Extracted records
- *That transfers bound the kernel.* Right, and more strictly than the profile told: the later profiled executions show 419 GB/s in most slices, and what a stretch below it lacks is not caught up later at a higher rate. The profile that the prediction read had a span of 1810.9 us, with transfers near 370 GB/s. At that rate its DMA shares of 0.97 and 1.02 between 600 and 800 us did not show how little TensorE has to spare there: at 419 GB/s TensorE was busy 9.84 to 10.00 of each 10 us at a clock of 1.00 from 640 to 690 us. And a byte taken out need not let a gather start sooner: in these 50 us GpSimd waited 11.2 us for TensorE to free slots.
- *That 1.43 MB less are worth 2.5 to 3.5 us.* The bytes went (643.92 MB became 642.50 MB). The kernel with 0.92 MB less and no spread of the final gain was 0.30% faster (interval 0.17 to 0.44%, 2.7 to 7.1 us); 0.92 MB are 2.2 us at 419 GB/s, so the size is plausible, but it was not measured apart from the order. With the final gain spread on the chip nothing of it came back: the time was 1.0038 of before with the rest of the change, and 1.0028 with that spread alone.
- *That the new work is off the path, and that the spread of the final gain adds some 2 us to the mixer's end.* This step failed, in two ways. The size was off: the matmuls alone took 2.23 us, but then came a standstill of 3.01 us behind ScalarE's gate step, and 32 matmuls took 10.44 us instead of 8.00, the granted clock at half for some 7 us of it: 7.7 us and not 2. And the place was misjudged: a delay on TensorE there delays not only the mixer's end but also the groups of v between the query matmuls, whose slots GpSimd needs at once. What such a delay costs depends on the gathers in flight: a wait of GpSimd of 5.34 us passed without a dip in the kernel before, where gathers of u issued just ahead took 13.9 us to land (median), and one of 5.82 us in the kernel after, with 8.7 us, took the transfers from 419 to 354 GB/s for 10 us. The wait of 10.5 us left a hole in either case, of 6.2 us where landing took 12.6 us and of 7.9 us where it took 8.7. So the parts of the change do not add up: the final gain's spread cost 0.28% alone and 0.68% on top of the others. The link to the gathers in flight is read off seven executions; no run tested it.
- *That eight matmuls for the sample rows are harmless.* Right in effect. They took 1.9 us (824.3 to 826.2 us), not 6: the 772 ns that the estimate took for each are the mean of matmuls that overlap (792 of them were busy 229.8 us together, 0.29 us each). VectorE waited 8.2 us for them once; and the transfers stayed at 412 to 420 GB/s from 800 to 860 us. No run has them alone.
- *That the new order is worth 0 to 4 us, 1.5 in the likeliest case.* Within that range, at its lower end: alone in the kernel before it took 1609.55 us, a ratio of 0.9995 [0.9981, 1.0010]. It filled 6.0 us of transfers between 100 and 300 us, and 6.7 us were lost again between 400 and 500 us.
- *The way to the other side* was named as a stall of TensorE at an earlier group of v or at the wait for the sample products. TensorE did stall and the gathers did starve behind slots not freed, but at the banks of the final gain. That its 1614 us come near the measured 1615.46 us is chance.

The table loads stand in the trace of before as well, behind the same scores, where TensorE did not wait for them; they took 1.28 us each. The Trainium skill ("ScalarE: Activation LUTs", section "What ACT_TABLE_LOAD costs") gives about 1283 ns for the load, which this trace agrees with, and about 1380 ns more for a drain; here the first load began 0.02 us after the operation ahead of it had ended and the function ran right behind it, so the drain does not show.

What to do
Once the line containing "- *The way to" is found, output it and each line after it through the end of the listing above, exactly, with nothing else.

Solution to this problem
- *The way to the other side* was named as a stall of TensorE at an earlier group of v or at the wait for the sample products. TensorE did stall and the gathers did starve behind slots not freed, but at the banks of the final gain. That its 1614 us come near the measured 1615.46 us is chance.

The table loads stand in the trace of before as well, behind the same scores, where TensorE did not wait for them; they took 1.28 us each. The Trainium skill ("ScalarE: Activation LUTs", section "What ACT_TABLE_LOAD costs") gives about 1283 ns for the load, which this trace agrees with, and about 1380 ns more for a drain; here the first load began 0.02 us after the operation ahead of it had ended and the function ran right behind it, so the drain does not show.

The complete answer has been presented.